- [EXERCISE GOAL]
Write the records out again, precisely as they stand.
(MATERIALS PROVIDED)
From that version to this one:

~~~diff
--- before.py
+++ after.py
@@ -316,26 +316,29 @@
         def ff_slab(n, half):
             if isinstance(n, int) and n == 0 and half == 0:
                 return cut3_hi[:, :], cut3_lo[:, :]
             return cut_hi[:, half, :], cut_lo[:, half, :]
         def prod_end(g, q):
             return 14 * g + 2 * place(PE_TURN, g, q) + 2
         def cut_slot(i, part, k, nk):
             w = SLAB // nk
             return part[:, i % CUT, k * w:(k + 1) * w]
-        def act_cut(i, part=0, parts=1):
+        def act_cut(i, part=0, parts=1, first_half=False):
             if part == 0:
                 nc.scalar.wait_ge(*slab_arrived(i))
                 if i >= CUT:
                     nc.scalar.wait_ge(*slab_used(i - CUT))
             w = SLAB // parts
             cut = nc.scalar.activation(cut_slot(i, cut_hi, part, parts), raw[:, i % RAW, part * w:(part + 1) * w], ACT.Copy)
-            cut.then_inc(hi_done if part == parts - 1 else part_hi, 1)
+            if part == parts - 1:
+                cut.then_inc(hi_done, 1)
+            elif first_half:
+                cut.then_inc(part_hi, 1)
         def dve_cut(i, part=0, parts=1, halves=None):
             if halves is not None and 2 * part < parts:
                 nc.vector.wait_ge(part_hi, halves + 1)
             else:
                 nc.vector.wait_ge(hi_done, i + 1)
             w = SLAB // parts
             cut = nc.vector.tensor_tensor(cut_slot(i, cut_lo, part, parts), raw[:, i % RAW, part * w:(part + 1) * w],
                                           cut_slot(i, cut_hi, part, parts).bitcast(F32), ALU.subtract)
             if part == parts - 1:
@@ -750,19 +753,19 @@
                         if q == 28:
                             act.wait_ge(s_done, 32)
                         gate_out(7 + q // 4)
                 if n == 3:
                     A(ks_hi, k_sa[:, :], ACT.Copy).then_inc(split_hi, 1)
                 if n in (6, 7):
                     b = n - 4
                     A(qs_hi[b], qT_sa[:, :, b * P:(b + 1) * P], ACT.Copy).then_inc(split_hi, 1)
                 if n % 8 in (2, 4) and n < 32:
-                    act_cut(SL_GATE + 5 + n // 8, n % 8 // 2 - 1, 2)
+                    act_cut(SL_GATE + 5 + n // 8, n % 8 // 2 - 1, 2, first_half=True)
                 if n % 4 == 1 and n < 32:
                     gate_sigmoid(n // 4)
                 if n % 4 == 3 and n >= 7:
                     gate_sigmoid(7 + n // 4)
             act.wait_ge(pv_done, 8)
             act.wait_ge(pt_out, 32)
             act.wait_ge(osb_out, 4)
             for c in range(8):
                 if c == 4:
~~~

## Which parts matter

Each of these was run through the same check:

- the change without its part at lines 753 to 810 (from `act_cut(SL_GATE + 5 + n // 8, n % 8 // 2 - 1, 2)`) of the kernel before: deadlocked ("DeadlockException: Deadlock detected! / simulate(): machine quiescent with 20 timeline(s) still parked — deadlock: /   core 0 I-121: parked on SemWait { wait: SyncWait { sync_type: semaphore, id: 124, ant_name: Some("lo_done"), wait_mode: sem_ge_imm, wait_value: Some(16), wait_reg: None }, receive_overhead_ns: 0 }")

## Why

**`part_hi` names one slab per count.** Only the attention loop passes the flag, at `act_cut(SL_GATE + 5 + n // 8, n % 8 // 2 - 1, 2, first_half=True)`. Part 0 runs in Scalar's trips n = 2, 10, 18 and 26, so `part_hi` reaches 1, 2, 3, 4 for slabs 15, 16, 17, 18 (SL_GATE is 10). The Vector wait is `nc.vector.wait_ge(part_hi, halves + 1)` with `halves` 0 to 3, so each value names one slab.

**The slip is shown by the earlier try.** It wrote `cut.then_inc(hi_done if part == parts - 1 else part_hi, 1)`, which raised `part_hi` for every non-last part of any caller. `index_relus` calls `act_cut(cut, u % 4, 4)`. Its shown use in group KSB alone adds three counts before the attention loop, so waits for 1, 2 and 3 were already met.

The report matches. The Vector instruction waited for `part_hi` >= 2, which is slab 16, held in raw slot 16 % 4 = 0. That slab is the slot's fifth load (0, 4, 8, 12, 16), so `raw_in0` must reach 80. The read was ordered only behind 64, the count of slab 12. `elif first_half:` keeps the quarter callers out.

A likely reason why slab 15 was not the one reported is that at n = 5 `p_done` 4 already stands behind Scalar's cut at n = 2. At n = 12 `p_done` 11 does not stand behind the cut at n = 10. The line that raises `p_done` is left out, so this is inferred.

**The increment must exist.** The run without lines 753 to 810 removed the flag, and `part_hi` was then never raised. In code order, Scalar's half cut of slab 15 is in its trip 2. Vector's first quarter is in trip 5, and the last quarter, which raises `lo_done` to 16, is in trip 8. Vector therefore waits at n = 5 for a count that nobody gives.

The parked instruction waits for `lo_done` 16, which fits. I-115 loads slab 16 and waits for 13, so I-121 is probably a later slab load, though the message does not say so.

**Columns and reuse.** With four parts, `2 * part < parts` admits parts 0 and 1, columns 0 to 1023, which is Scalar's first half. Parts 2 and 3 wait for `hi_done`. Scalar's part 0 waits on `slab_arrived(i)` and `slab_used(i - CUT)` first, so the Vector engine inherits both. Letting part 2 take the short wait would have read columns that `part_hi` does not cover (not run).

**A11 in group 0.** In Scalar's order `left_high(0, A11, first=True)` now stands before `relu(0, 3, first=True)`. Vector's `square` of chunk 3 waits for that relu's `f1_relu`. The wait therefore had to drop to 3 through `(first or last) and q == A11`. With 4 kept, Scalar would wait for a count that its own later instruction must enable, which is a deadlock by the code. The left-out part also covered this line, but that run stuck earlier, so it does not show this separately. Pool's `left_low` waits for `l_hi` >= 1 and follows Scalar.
(End MATERIALS PROVIDED)
- [REPLY TO THE EXERCISE]
From that version to this one:

~~~diff
--- before.py
+++ after.py
@@ -316,26 +316,29 @@
         def ff_slab(n, half):
             if isinstance(n, int) and n == 0 and half == 0:
                 return cut3_hi[:, :], cut3_lo[:, :]
             return cut_hi[:, half, :], cut_lo[:, half, :]
         def prod_end(g, q):
             return 14 * g + 2 * place(PE_TURN, g, q) + 2
         def cut_slot(i, part, k, nk):
             w = SLAB // nk
             return part[:, i % CUT, k * w:(k + 1) * w]
-        def act_cut(i, part=0, parts=1):
+        def act_cut(i, part=0, parts=1, first_half=False):
             if part == 0:
                 nc.scalar.wait_ge(*slab_arrived(i))
                 if i >= CUT:
                     nc.scalar.wait_ge(*slab_used(i - CUT))
             w = SLAB // parts
             cut = nc.scalar.activation(cut_slot(i, cut_hi, part, parts), raw[:, i % RAW, part * w:(part + 1) * w], ACT.Copy)
-            cut.then_inc(hi_done if part == parts - 1 else part_hi, 1)
+            if part == parts - 1:
+                cut.then_inc(hi_done, 1)
+            elif first_half:
+                cut.then_inc(part_hi, 1)
         def dve_cut(i, part=0, parts=1, halves=None):
             if halves is not None and 2 * part < parts:
                 nc.vector.wait_ge(part_hi, halves + 1)
             else:
                 nc.vector.wait_ge(hi_done, i + 1)
             w = SLAB // parts
             cut = nc.vector.tensor_tensor(cut_slot(i, cut_lo, part, parts), raw[:, i % RAW, part * w:(part + 1) * w],
                                           cut_slot(i, cut_hi, part, parts).bitcast(F32), ALU.subtract)
             if part == parts - 1:
@@ -750,19 +753,19 @@
                         if q == 28:
                             act.wait_ge(s_done, 32)
                         gate_out(7 + q // 4)
                 if n == 3:
                     A(ks_hi, k_sa[:, :], ACT.Copy).then_inc(split_hi, 1)
                 if n in (6, 7):
                     b = n - 4
                     A(qs_hi[b], qT_sa[:, :, b * P:(b + 1) * P], ACT.Copy).then_inc(split_hi, 1)
                 if n % 8 in (2, 4) and n < 32:
-                    act_cut(SL_GATE + 5 + n // 8, n % 8 // 2 - 1, 2)
+                    act_cut(SL_GATE + 5 + n // 8, n % 8 // 2 - 1, 2, first_half=True)
                 if n % 4 == 1 and n < 32:
                     gate_sigmoid(n // 4)
                 if n % 4 == 3 and n >= 7:
                     gate_sigmoid(7 + n // 4)
             act.wait_ge(pv_done, 8)
             act.wait_ge(pt_out, 32)
             act.wait_ge(osb_out, 4)
             for c in range(8):
                 if c == 4:
~~~

## Which parts matter

Each of these was run through the same check:

- the change without its part at lines 753 to 810 (from `act_cut(SL_GATE + 5 + n // 8, n % 8 // 2 - 1, 2)`) of the kernel before: deadlocked ("DeadlockException: Deadlock detected! / simulate(): machine quiescent with 20 timeline(s) still parked — deadlock: /   core 0 I-121: parked on SemWait { wait: SyncWait { sync_type: semaphore, id: 124, ant_name: Some("lo_done"), wait_mode: sem_ge_imm, wait_value: Some(16), wait_reg: None }, receive_overhead_ns: 0 }")

## Why

**`part_hi` names one slab per count.** Only the attention loop passes the flag, at `act_cut(SL_GATE + 5 + n // 8, n % 8 // 2 - 1, 2, first_half=True)`. Part 0 runs in Scalar's trips n = 2, 10, 18 and 26, so `part_hi` reaches 1, 2, 3, 4 for slabs 15, 16, 17, 18 (SL_GATE is 10). The Vector wait is `nc.vector.wait_ge(part_hi, halves + 1)` with `halves` 0 to 3, so each value names one slab.

**The slip is shown by the earlier try.** It wrote `cut.then_inc(hi_done if part == parts - 1 else part_hi, 1)`, which raised `part_hi` for every non-last part of any caller. `index_relus` calls `act_cut(cut, u % 4, 4)`. Its shown use in group KSB alone adds three counts before the attention loop, so waits for 1, 2 and 3 were already met.

The report matches. The Vector instruction waited for `part_hi` >= 2, which is slab 16, held in raw slot 16 % 4 = 0. That slab is the slot's fifth load (0, 4, 8, 12, 16), so `raw_in0` must reach 80. The read was ordered only behind 64, the count of slab 12. `elif first_half:` keeps the quarter callers out.

A likely reason why slab 15 was not the one reported is that at n = 5 `p_done` 4 already stands behind Scalar's cut at n = 2. At n = 12 `p_done` 11 does not stand behind the cut at n = 10. The line that raises `p_done` is left out, so this is inferred.

**The increment must exist.** The run without lines 753 to 810 removed the flag, and `part_hi` was then never raised. In code order, Scalar's half cut of slab 15 is in its trip 2. Vector's first quarter is in trip 5, and the last quarter, which raises `lo_done` to 16, is in trip 8. Vector therefore waits at n = 5 for a count that nobody gives.

The parked instruction waits for `lo_done` 16, which fits. I-115 loads slab 16 and waits for 13, so I-121 is probably a later slab load, though the message does not say so.

**Columns and reuse.** With four parts, `2 * part < parts` admits parts 0 and 1, columns 0 to 1023, which is Scalar's first half. Parts 2 and 3 wait for `hi_done`. Scalar's part 0 waits on `slab_arrived(i)` and `slab_used(i - CUT)` first, so the Vector engine inherits both. Letting part 2 take the short wait would have read columns that `part_hi` does not cover (not run).

**A11 in group 0.** In Scalar's order `left_high(0, A11, first=True)` now stands before `relu(0, 3, first=True)`. Vector's `square` of chunk 3 waits for that relu's `f1_relu`. The wait therefore had to drop to 3 through `(first or last) and q == A11`. With 4 kept, Scalar would wait for a count that its own later instruction must enable, which is a deadlock by the code. The left-out part also covered this line, but that run stuck earlier, so it does not show this separately. Pool's `left_low` waits for `l_hi` >= 1 and follows Scalar.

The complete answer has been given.